[DATASET — start]
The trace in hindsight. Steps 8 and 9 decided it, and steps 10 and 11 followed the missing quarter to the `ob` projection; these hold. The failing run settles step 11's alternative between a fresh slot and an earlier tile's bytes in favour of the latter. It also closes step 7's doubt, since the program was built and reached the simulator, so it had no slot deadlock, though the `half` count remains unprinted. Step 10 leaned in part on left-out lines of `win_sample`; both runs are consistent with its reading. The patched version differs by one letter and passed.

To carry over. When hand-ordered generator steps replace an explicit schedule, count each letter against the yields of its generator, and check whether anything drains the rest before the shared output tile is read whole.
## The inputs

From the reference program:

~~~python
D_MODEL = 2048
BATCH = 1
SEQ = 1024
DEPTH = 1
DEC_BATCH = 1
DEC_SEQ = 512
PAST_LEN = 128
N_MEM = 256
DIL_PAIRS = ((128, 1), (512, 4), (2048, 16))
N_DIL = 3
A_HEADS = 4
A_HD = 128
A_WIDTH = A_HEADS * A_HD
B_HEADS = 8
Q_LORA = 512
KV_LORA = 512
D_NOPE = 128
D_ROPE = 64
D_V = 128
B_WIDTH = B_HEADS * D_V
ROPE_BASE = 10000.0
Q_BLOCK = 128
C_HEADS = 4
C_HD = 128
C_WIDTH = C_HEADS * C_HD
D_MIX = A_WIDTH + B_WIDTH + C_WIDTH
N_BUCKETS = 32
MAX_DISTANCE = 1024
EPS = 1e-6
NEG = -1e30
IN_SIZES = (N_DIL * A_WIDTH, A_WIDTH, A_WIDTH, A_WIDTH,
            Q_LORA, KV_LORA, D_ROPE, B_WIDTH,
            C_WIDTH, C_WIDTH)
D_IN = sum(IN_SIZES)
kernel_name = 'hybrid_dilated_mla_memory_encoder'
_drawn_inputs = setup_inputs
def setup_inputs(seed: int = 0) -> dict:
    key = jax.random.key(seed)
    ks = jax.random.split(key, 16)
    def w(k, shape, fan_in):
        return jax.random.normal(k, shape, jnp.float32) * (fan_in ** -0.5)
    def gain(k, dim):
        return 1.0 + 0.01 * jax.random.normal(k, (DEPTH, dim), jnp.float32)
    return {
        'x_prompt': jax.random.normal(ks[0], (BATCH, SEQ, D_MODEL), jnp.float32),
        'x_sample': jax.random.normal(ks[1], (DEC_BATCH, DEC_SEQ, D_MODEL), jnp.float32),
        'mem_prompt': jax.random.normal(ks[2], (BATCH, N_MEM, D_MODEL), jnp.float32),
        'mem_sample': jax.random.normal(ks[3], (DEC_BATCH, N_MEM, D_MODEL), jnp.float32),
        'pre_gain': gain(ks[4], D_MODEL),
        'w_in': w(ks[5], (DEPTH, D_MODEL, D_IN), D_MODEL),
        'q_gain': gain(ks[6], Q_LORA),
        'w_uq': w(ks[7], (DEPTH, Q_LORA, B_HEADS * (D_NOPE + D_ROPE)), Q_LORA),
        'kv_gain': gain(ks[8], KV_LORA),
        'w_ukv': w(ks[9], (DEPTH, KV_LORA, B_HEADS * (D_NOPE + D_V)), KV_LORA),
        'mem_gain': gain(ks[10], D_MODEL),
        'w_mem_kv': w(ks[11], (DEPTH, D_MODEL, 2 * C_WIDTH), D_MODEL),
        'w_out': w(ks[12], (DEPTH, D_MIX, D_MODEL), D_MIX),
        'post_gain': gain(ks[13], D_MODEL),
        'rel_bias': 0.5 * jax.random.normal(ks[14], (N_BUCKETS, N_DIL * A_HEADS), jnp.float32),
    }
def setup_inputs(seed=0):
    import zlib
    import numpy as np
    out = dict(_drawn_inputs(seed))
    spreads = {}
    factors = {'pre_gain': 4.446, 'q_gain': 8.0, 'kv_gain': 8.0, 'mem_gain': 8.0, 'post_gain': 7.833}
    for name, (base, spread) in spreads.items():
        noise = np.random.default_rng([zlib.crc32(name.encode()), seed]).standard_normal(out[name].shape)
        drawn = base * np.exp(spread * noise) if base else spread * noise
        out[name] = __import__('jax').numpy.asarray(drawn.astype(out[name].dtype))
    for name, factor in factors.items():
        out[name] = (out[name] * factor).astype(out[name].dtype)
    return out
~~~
[DATASET — finish]
=== TASK TO CARRY OUT ===
All of the material must appear again, exactly as given.

=== EXPECTED OUTPUT ===
The trace in hindsight. Steps 8 and 9 decided it, and steps 10 and 11 followed the missing quarter to the `ob` projection; these hold. The failing run settles step 11's alternative between a fresh slot and an earlier tile's bytes in favour of the latter. It also closes step 7's doubt, since the program was built and reached the simulator, so it had no slot deadlock, though the `half` count remains unprinted. Step 10 leaned in part on left-out lines of `win_sample`; both runs are consistent with its reading. The patched version differs by one letter and passed.

To carry over. When hand-ordered generator steps replace an explicit schedule, count each letter against the yields of its generator, and check whether anything drains the rest before the shared output tile is read whole.
## The inputs

From the reference program:

~~~python
D_MODEL = 2048
BATCH = 1
SEQ = 1024
DEPTH = 1
DEC_BATCH = 1
DEC_SEQ = 512
PAST_LEN = 128
N_MEM = 256
DIL_PAIRS = ((128, 1), (512, 4), (2048, 16))
N_DIL = 3
A_HEADS = 4
A_HD = 128
A_WIDTH = A_HEADS * A_HD
B_HEADS = 8
Q_LORA = 512
KV_LORA = 512
D_NOPE = 128
D_ROPE = 64
D_V = 128
B_WIDTH = B_HEADS * D_V
ROPE_BASE = 10000.0
Q_BLOCK = 128
C_HEADS = 4
C_HD = 128
C_WIDTH = C_HEADS * C_HD
D_MIX = A_WIDTH + B_WIDTH + C_WIDTH
N_BUCKETS = 32
MAX_DISTANCE = 1024
EPS = 1e-6
NEG = -1e30
IN_SIZES = (N_DIL * A_WIDTH, A_WIDTH, A_WIDTH, A_WIDTH,
            Q_LORA, KV_LORA, D_ROPE, B_WIDTH,
            C_WIDTH, C_WIDTH)
D_IN = sum(IN_SIZES)
kernel_name = 'hybrid_dilated_mla_memory_encoder'
_drawn_inputs = setup_inputs
def setup_inputs(seed: int = 0) -> dict:
    key = jax.random.key(seed)
    ks = jax.random.split(key, 16)
    def w(k, shape, fan_in):
        return jax.random.normal(k, shape, jnp.float32) * (fan_in ** -0.5)
    def gain(k, dim):
        return 1.0 + 0.01 * jax.random.normal(k, (DEPTH, dim), jnp.float32)
    return {
        'x_prompt': jax.random.normal(ks[0], (BATCH, SEQ, D_MODEL), jnp.float32),
        'x_sample': jax.random.normal(ks[1], (DEC_BATCH, DEC_SEQ, D_MODEL), jnp.float32),
        'mem_prompt': jax.random.normal(ks[2], (BATCH, N_MEM, D_MODEL), jnp.float32),
        'mem_sample': jax.random.normal(ks[3], (DEC_BATCH, N_MEM, D_MODEL), jnp.float32),
        'pre_gain': gain(ks[4], D_MODEL),
        'w_in': w(ks[5], (DEPTH, D_MODEL, D_IN), D_MODEL),
        'q_gain': gain(ks[6], Q_LORA),
        'w_uq': w(ks[7], (DEPTH, Q_LORA, B_HEADS * (D_NOPE + D_ROPE)), Q_LORA),
        'kv_gain': gain(ks[8], KV_LORA),
        'w_ukv': w(ks[9], (DEPTH, KV_LORA, B_HEADS * (D_NOPE + D_V)), KV_LORA),
        'mem_gain': gain(ks[10], D_MODEL),
        'w_mem_kv': w(ks[11], (DEPTH, D_MODEL, 2 * C_WIDTH), D_MODEL),
        'w_out': w(ks[12], (DEPTH, D_MIX, D_MODEL), D_MIX),
        'post_gain': gain(ks[13], D_MODEL),
        'rel_bias': 0.5 * jax.random.normal(ks[14], (N_BUCKETS, N_DIL * A_HEADS), jnp.float32),
    }
def setup_inputs(seed=0):
    import zlib
    import numpy as np
    out = dict(_drawn_inputs(seed))
    spreads = {}
    factors = {'pre_gain': 4.446, 'q_gain': 8.0, 'kv_gain': 8.0, 'mem_gain': 8.0, 'post_gain': 7.833}
    for name, (base, spread) in spreads.items():
        noise = np.random.default_rng([zlib.crc32(name.encode()), seed]).standard_normal(out[name].shape)
        drawn = base * np.exp(spread * noise) if base else spread * noise
        out[name] = __import__('jax').numpy.asarray(drawn.astype(out[name].dtype))
    for name, factor in factors.items():
        out[name] = (out[name] * factor).astype(out[name].dtype)
    return out
~~~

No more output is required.